Work to complete - Restate the data below word for word, keeping each line intact.

Entries taken from a collection:
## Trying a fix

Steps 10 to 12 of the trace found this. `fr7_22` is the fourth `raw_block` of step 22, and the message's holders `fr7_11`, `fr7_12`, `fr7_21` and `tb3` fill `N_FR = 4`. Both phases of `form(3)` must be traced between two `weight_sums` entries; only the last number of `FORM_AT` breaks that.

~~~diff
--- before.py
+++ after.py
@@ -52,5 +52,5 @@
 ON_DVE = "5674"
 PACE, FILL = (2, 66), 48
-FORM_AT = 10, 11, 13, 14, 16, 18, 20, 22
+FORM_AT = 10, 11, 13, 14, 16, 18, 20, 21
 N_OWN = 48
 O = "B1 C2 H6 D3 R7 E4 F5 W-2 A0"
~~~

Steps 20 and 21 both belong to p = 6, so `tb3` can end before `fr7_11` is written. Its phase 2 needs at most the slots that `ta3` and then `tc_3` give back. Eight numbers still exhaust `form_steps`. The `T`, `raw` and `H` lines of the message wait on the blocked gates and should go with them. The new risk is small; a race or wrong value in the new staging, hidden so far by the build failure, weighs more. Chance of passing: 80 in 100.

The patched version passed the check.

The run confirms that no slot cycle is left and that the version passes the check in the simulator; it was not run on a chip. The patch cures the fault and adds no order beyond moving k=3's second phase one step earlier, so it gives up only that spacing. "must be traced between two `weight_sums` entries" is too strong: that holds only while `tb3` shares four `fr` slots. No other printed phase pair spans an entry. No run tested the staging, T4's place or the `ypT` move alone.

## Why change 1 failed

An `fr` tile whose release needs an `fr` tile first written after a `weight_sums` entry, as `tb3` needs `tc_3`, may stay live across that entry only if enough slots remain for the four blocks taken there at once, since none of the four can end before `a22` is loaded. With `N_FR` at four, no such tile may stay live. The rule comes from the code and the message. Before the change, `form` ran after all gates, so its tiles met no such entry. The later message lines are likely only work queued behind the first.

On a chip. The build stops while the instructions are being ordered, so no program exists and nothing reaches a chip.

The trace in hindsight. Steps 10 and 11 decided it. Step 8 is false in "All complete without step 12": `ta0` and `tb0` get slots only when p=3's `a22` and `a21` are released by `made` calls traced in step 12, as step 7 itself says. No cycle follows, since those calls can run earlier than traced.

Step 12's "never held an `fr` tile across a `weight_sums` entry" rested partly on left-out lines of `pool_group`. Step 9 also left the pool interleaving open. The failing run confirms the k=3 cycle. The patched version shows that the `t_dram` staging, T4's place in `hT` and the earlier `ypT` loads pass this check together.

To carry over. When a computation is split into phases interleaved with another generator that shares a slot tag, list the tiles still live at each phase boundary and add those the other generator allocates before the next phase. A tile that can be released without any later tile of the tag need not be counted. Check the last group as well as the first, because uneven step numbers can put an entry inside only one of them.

Answer for this exercise -
## Trying a fix

Steps 10 to 12 of the trace found this. `fr7_22` is the fourth `raw_block` of step 22, and the message's holders `fr7_11`, `fr7_12`, `fr7_21` and `tb3` fill `N_FR = 4`. Both phases of `form(3)` must be traced between two `weight_sums` entries; only the last number of `FORM_AT` breaks that.

~~~diff
--- before.py
+++ after.py
@@ -52,5 +52,5 @@
 ON_DVE = "5674"
 PACE, FILL = (2, 66), 48
-FORM_AT = 10, 11, 13, 14, 16, 18, 20, 22
+FORM_AT = 10, 11, 13, 14, 16, 18, 20, 21
 N_OWN = 48
 O = "B1 C2 H6 D3 R7 E4 F5 W-2 A0"
~~~

Steps 20 and 21 both belong to p = 6, so `tb3` can end before `fr7_11` is written. Its phase 2 needs at most the slots that `ta3` and then `tc_3` give back. Eight numbers still exhaust `form_steps`. The `T`, `raw` and `H` lines of the message wait on the blocked gates and should go with them. The new risk is small; a race or wrong value in the new staging, hidden so far by the build failure, weighs more. Chance of passing: 80 in 100.

The patched version passed the check.

The run confirms that no slot cycle is left and that the version passes the check in the simulator; it was not run on a chip. The patch cures the fault and adds no order beyond moving k=3's second phase one step earlier, so it gives up only that spacing. "must be traced between two `weight_sums` entries" is too strong: that holds only while `tb3` shares four `fr` slots. No other printed phase pair spans an entry. No run tested the staging, T4's place or the `ypT` move alone.

## Why change 1 failed

An `fr` tile whose release needs an `fr` tile first written after a `weight_sums` entry, as `tb3` needs `tc_3`, may stay live across that entry only if enough slots remain for the four blocks taken there at once, since none of the four can end before `a22` is loaded. With `N_FR` at four, no such tile may stay live. The rule comes from the code and the message. Before the change, `form` ran after all gates, so its tiles met no such entry. The later message lines are likely only work queued behind the first.

On a chip. The build stops while the instructions are being ordered, so no program exists and nothing reaches a chip.

The trace in hindsight. Steps 10 and 11 decided it. Step 8 is false in "All complete without step 12": `ta0` and `tb0` get slots only when p=3's `a22` and `a21` are released by `made` calls traced in step 12, as step 7 itself says. No cycle follows, since those calls can run earlier than traced.

Step 12's "never held an `fr` tile across a `weight_sums` entry" rested partly on left-out lines of `pool_group`. Step 9 also left the pool interleaving open. The failing run confirms the k=3 cycle. The patched version shows that the `t_dram` staging, T4's place in `hT` and the earlier `ypT` loads pass this check together.

To carry over. When a computation is split into phases interleaved with another generator that shares a slot tag, list the tiles still live at each phase boundary and add those the other generator allocates before the next phase. A tile that can be released without any later tile of the tag need not be counted. Check the last group as well as the first, because uneven step numbers can put an entry inside only one of them.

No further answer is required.